*** Opening of DATA RECORDS ***
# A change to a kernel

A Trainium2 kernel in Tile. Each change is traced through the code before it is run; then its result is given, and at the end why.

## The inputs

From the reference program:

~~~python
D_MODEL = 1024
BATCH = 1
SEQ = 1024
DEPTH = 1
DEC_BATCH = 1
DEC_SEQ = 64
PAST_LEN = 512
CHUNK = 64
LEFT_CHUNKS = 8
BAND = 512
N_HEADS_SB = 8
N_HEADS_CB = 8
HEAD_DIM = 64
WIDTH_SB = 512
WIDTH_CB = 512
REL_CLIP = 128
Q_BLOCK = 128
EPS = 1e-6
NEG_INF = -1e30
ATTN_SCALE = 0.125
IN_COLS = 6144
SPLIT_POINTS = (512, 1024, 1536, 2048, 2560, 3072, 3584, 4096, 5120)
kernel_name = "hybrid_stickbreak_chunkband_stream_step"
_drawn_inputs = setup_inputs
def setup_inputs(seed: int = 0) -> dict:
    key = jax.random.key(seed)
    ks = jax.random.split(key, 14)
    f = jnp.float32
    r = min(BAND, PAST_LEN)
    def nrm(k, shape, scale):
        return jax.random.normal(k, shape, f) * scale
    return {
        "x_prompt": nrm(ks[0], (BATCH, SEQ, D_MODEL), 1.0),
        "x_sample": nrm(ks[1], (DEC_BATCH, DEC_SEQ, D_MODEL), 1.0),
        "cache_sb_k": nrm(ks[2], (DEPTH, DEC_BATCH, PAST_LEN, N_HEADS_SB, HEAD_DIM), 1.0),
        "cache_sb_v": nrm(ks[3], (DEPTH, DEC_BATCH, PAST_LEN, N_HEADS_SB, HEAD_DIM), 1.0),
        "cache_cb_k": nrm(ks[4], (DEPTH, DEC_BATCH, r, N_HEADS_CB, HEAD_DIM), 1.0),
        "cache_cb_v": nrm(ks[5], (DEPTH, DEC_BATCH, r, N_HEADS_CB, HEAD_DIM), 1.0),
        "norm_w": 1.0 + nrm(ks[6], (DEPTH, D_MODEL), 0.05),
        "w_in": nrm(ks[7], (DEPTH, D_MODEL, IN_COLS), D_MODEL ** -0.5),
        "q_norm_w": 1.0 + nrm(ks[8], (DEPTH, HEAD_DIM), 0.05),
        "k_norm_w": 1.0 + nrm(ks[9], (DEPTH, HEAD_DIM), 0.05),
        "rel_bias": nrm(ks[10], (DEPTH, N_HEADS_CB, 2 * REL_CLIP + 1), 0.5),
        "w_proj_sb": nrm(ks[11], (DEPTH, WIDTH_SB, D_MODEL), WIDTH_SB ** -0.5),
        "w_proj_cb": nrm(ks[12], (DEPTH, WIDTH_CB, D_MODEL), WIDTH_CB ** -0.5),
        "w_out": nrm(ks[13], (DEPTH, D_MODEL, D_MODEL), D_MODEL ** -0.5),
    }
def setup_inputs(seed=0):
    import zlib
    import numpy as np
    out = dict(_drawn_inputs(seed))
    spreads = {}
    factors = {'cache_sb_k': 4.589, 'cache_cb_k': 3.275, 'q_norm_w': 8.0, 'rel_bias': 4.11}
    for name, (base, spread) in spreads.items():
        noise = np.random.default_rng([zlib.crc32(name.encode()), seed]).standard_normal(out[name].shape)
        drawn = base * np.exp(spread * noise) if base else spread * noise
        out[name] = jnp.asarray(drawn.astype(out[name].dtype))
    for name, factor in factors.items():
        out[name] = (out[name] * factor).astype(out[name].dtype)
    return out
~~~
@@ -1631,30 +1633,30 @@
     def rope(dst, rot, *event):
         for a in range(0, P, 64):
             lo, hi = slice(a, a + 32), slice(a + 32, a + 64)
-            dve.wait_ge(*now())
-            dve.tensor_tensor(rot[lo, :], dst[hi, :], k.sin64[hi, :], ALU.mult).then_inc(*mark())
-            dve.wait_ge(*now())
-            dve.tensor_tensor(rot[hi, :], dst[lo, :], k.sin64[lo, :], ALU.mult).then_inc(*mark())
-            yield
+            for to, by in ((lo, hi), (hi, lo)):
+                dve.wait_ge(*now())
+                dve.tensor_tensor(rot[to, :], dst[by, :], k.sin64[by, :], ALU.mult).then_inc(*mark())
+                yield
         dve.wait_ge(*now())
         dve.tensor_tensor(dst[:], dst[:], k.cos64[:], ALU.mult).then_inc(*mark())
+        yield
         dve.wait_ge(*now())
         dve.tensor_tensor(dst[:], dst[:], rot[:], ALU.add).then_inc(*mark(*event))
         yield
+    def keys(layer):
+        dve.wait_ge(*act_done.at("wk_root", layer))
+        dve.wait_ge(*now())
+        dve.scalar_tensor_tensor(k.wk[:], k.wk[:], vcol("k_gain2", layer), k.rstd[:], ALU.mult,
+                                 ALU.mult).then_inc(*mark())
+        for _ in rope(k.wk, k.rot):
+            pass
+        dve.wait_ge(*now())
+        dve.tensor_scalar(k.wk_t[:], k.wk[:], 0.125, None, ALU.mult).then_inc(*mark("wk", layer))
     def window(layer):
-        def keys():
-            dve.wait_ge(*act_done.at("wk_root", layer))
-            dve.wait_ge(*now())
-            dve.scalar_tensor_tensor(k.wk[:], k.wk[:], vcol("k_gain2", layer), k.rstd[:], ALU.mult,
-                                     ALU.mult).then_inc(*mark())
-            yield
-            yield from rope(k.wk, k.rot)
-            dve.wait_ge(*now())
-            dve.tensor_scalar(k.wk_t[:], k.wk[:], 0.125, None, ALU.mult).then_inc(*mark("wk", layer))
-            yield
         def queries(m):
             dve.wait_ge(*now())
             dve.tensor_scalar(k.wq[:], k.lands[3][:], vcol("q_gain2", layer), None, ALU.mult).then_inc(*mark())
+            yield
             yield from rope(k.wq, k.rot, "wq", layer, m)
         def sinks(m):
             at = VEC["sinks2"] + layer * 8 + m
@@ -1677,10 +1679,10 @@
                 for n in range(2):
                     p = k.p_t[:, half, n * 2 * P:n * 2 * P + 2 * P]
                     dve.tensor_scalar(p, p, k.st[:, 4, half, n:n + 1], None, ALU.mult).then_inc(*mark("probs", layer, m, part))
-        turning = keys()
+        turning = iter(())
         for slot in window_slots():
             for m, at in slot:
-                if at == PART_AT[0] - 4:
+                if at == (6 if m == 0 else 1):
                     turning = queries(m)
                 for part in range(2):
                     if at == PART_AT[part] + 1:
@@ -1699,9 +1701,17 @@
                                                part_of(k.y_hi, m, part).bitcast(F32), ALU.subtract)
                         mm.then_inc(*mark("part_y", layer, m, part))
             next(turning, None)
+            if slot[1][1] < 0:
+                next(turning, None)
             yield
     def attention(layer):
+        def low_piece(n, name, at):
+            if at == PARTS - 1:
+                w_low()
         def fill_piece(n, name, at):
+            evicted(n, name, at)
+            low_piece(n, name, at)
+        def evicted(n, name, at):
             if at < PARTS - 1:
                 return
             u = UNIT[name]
*** Close of DATA RECORDS ***
§ **TRY IT**:
Your output must be the exact lines from the one containing "-1699,9 +1701,17 @@" through the end of the data above, both included, and nothing more.

§ **RESPONSE**:
@@ -1699,9 +1701,17 @@
                                                part_of(k.y_hi, m, part).bitcast(F32), ALU.subtract)
                         mm.then_inc(*mark("part_y", layer, m, part))
             next(turning, None)
+            if slot[1][1] < 0:
+                next(turning, None)
             yield
     def attention(layer):
+        def low_piece(n, name, at):
+            if at == PARTS - 1:
+                w_low()
         def fill_piece(n, name, at):
+            evicted(n, name, at)
+            low_piece(n, name, at)
+        def evicted(n, name, at):
             if at < PARTS - 1:
                 return
             u = UNIT[name]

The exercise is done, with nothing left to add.